In the entries below, find the line containing "WINDOW = 128" and the line containing "rel_bias: float32 [32, 16]". Copy those two lines and everything between them exactly, and only that.
****************************************
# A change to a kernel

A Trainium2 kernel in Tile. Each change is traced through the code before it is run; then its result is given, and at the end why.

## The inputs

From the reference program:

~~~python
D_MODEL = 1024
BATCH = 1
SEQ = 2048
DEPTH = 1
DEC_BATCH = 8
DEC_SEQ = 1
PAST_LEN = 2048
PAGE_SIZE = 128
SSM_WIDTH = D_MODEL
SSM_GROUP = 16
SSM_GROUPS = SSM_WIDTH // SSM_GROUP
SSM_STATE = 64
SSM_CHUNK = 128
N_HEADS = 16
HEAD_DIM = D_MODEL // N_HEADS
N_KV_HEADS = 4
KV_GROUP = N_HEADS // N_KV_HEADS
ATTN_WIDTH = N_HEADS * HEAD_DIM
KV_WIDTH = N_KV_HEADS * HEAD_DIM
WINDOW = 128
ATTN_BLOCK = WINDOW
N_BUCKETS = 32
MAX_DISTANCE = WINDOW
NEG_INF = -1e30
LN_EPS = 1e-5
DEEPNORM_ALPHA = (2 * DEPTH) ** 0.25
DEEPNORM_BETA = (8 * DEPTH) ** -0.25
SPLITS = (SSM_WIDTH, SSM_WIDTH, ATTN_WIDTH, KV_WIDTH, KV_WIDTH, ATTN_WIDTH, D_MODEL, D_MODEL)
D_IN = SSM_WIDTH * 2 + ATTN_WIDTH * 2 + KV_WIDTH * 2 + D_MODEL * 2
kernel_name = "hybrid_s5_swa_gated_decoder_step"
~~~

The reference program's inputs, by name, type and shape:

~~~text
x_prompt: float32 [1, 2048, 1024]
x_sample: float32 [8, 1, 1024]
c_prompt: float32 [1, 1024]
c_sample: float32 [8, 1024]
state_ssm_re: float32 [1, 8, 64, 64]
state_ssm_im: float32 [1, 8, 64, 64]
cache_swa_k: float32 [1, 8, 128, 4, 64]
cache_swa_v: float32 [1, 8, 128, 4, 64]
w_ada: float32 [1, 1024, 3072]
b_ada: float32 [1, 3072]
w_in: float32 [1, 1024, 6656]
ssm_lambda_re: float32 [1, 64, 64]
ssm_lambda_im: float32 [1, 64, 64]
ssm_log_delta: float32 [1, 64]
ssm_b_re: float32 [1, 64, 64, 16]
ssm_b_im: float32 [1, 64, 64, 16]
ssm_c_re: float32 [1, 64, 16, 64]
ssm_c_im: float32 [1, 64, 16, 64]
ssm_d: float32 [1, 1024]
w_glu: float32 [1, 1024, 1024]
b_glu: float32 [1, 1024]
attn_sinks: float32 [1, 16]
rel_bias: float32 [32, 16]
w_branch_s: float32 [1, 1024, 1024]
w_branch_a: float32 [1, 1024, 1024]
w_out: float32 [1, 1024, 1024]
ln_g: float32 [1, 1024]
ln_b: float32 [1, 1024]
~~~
****************************************
**ANSWER FOR THE TASK**
WINDOW = 128
ATTN_BLOCK = WINDOW
N_BUCKETS = 32
MAX_DISTANCE = WINDOW
NEG_INF = -1e30
LN_EPS = 1e-5
DEEPNORM_ALPHA = (2 * DEPTH) ** 0.25
DEEPNORM_BETA = (8 * DEPTH) ** -0.25
SPLITS = (SSM_WIDTH, SSM_WIDTH, ATTN_WIDTH, KV_WIDTH, KV_WIDTH, ATTN_WIDTH, D_MODEL, D_MODEL)
D_IN = SSM_WIDTH * 2 + ATTN_WIDTH * 2 + KV_WIDTH * 2 + D_MODEL * 2
kernel_name = "hybrid_s5_swa_gated_decoder_step"
~~~

The reference program's inputs, by name, type and shape:

~~~text
x_prompt: float32 [1, 2048, 1024]
x_sample: float32 [8, 1, 1024]
c_prompt: float32 [1, 1024]
c_sample: float32 [8, 1024]
state_ssm_re: float32 [1, 8, 64, 64]
state_ssm_im: float32 [1, 8, 64, 64]
cache_swa_k: float32 [1, 8, 128, 4, 64]
cache_swa_v: float32 [1, 8, 128, 4, 64]
w_ada: float32 [1, 1024, 3072]
b_ada: float32 [1, 3072]
w_in: float32 [1, 1024, 6656]
ssm_lambda_re: float32 [1, 64, 64]
ssm_lambda_im: float32 [1, 64, 64]
ssm_log_delta: float32 [1, 64]
ssm_b_re: float32 [1, 64, 64, 16]
ssm_b_im: float32 [1, 64, 64, 16]
ssm_c_re: float32 [1, 64, 16, 64]
ssm_c_im: float32 [1, 64, 16, 64]
ssm_d: float32 [1, 1024]
w_glu: float32 [1, 1024, 1024]
b_glu: float32 [1, 1024]
attn_sinks: float32 [1, 16]
rel_bias: float32 [32, 16]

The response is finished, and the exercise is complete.